_WHAT YOU ARE ASKED TO DO_
Reproduce exactly, from the data that follows, the line with "# A change to a kernel", the line with "f32 = jnp.float32", and every line that lies between them.
Top of DATA RECORDS
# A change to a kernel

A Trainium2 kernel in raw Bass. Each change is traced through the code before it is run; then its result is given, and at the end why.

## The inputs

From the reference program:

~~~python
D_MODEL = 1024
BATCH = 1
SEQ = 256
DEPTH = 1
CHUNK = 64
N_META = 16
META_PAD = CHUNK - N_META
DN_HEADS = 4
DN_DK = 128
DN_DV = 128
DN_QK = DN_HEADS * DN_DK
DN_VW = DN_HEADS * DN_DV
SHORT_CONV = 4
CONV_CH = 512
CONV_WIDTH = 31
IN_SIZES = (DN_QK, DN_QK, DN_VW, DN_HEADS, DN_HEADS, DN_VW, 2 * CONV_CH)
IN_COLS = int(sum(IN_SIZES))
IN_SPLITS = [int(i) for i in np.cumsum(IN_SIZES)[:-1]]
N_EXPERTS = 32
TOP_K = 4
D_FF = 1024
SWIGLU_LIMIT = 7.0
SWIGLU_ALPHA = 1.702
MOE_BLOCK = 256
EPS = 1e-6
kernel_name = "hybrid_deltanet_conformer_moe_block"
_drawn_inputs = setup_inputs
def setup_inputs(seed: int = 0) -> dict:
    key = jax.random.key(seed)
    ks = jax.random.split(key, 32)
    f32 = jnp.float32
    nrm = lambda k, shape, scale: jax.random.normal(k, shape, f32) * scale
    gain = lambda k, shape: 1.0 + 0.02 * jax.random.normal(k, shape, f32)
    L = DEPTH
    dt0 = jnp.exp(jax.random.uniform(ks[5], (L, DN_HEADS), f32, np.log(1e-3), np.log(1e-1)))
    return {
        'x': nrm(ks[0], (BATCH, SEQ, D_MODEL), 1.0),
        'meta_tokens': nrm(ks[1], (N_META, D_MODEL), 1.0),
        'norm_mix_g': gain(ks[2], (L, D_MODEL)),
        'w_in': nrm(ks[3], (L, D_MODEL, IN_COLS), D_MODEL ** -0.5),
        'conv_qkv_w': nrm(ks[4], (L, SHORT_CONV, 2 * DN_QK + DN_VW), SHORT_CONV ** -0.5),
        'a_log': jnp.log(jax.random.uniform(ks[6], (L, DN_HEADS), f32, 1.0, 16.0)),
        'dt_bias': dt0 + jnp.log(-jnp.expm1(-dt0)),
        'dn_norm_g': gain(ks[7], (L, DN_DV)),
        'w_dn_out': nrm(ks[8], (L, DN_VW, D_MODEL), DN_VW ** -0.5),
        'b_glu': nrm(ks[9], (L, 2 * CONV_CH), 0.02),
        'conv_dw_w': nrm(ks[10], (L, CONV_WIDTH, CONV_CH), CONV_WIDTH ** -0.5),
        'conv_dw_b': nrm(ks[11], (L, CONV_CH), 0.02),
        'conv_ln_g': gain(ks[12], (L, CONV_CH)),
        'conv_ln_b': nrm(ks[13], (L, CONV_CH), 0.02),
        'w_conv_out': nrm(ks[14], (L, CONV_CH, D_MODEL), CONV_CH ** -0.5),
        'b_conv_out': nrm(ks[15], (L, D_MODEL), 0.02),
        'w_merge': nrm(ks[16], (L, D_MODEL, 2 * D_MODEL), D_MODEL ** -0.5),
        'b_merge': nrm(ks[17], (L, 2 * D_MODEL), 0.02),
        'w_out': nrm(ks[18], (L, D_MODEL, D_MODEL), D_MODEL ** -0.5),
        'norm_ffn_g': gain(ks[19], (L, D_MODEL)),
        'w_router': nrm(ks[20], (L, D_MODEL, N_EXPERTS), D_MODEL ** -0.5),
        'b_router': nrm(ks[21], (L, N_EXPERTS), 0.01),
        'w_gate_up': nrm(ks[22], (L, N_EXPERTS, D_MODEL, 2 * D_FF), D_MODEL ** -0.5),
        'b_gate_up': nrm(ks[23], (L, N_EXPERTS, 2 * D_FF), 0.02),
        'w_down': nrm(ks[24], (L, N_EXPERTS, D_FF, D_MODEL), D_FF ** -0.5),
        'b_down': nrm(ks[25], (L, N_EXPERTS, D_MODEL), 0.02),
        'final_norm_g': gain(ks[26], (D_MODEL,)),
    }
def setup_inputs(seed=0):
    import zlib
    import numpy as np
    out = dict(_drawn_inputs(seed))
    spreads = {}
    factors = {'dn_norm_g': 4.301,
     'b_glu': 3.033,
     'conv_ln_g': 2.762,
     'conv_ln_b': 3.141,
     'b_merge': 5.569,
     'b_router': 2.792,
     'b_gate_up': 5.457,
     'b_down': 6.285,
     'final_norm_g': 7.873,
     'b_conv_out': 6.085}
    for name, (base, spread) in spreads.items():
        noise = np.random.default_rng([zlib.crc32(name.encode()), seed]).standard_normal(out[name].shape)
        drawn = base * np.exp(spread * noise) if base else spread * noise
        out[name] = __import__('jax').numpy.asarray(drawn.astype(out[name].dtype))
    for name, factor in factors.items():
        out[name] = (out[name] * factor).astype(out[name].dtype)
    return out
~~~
Bottom of DATA RECORDS
Top of DATA RECORDS
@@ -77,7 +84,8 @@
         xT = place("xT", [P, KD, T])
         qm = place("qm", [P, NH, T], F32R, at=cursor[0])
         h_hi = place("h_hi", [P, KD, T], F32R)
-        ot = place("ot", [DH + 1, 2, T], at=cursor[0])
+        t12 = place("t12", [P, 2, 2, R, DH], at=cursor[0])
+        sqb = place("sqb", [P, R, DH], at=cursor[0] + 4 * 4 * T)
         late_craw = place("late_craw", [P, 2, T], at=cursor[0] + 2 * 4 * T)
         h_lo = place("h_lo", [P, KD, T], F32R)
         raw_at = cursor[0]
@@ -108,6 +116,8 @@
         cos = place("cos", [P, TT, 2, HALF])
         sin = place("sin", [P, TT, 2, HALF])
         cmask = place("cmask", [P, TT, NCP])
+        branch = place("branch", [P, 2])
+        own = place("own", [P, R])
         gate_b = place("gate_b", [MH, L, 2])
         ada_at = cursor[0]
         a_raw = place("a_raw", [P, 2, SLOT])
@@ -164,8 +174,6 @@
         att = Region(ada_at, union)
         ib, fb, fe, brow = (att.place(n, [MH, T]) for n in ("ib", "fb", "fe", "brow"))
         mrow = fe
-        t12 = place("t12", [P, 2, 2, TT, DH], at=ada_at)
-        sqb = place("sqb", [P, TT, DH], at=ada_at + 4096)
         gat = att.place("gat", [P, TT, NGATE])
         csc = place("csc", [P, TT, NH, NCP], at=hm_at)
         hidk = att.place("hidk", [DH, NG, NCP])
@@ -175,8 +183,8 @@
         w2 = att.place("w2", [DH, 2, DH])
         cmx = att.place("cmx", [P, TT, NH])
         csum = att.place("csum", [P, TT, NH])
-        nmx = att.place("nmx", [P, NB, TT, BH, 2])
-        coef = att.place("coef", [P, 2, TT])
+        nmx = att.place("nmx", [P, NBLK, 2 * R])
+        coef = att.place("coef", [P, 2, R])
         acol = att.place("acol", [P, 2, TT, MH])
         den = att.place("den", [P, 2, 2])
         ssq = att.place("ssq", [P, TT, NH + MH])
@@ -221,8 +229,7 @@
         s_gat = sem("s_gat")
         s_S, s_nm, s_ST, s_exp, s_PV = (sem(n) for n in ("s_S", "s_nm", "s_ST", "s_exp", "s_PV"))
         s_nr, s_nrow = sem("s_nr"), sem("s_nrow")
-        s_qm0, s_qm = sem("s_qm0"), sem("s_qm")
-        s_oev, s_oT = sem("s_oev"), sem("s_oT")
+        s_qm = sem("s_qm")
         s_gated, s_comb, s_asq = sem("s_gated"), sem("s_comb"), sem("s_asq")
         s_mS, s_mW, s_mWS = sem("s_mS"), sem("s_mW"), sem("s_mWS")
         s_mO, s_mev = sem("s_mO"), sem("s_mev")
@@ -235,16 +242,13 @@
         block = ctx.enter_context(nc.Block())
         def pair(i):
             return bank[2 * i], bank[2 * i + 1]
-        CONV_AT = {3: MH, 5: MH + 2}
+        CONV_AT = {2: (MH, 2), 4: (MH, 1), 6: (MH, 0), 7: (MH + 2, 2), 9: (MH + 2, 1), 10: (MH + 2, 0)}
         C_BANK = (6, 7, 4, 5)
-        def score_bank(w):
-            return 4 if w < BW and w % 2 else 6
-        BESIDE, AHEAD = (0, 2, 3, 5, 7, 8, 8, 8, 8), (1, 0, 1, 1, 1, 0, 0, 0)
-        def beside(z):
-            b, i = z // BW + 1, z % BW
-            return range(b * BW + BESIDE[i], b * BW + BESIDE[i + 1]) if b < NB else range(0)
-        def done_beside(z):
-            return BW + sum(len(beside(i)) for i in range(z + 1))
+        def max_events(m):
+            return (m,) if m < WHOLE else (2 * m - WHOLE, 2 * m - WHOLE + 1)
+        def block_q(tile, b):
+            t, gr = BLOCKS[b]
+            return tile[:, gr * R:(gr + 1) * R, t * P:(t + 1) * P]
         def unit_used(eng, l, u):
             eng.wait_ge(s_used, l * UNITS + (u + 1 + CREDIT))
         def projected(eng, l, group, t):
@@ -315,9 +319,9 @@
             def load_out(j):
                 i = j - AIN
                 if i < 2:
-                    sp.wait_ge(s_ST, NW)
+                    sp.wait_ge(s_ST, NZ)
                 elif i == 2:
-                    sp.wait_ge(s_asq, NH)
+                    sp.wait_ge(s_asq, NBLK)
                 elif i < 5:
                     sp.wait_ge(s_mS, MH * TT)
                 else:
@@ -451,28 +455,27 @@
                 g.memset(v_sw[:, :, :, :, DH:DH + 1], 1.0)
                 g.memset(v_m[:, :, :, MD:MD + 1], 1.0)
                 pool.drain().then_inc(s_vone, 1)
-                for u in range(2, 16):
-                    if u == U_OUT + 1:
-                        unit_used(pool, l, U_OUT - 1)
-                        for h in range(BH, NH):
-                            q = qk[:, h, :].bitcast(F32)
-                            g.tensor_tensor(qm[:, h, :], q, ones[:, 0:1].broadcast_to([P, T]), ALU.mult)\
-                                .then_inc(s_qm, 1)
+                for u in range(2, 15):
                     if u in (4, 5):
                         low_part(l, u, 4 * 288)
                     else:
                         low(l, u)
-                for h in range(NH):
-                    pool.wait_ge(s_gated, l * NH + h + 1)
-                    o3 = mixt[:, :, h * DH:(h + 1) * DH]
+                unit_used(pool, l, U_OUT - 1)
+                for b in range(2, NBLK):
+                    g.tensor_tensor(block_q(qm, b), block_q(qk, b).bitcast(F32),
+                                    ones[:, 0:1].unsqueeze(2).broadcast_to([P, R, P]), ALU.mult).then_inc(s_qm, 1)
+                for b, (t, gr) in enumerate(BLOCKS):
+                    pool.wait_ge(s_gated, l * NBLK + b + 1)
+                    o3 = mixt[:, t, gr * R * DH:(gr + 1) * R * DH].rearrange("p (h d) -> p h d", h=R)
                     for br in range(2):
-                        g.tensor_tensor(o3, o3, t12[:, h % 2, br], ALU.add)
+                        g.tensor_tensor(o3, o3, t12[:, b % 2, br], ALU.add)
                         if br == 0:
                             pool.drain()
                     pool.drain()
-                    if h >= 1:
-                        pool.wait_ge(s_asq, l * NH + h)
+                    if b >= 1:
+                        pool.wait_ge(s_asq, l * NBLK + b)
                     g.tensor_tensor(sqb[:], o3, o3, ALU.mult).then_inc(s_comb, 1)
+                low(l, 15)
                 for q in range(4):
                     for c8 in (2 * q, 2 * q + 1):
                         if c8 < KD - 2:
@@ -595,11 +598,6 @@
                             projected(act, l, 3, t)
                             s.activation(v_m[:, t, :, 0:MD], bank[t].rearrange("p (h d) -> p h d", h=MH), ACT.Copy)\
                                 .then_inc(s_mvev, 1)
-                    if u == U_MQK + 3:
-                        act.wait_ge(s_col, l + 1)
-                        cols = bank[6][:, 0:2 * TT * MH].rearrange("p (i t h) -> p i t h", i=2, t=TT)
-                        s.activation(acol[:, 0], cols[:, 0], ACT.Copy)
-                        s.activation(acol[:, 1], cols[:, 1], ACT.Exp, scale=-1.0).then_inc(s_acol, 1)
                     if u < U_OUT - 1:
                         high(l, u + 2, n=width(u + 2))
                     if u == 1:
Bottom of DATA RECORDS
_EXERCISE OUTPUT_
# A change to a kernel

A Trainium2 kernel in raw Bass. Each change is traced through the code before it is run; then its result is given, and at the end why.

## The inputs

From the reference program:

~~~python
D_MODEL = 1024
BATCH = 1
SEQ = 256
DEPTH = 1
CHUNK = 64
N_META = 16
META_PAD = CHUNK - N_META
DN_HEADS = 4
DN_DK = 128
DN_DV = 128
DN_QK = DN_HEADS * DN_DK
DN_VW = DN_HEADS * DN_DV
SHORT_CONV = 4
CONV_CH = 512
CONV_WIDTH = 31
IN_SIZES = (DN_QK, DN_QK, DN_VW, DN_HEADS, DN_HEADS, DN_VW, 2 * CONV_CH)
IN_COLS = int(sum(IN_SIZES))
IN_SPLITS = [int(i) for i in np.cumsum(IN_SIZES)[:-1]]
N_EXPERTS = 32
TOP_K = 4
D_FF = 1024
SWIGLU_LIMIT = 7.0
SWIGLU_ALPHA = 1.702
MOE_BLOCK = 256
EPS = 1e-6
kernel_name = "hybrid_deltanet_conformer_moe_block"
_drawn_inputs = setup_inputs
def setup_inputs(seed: int = 0) -> dict:
    key = jax.random.key(seed)
    ks = jax.random.split(key, 32)
    f32 = jnp.float32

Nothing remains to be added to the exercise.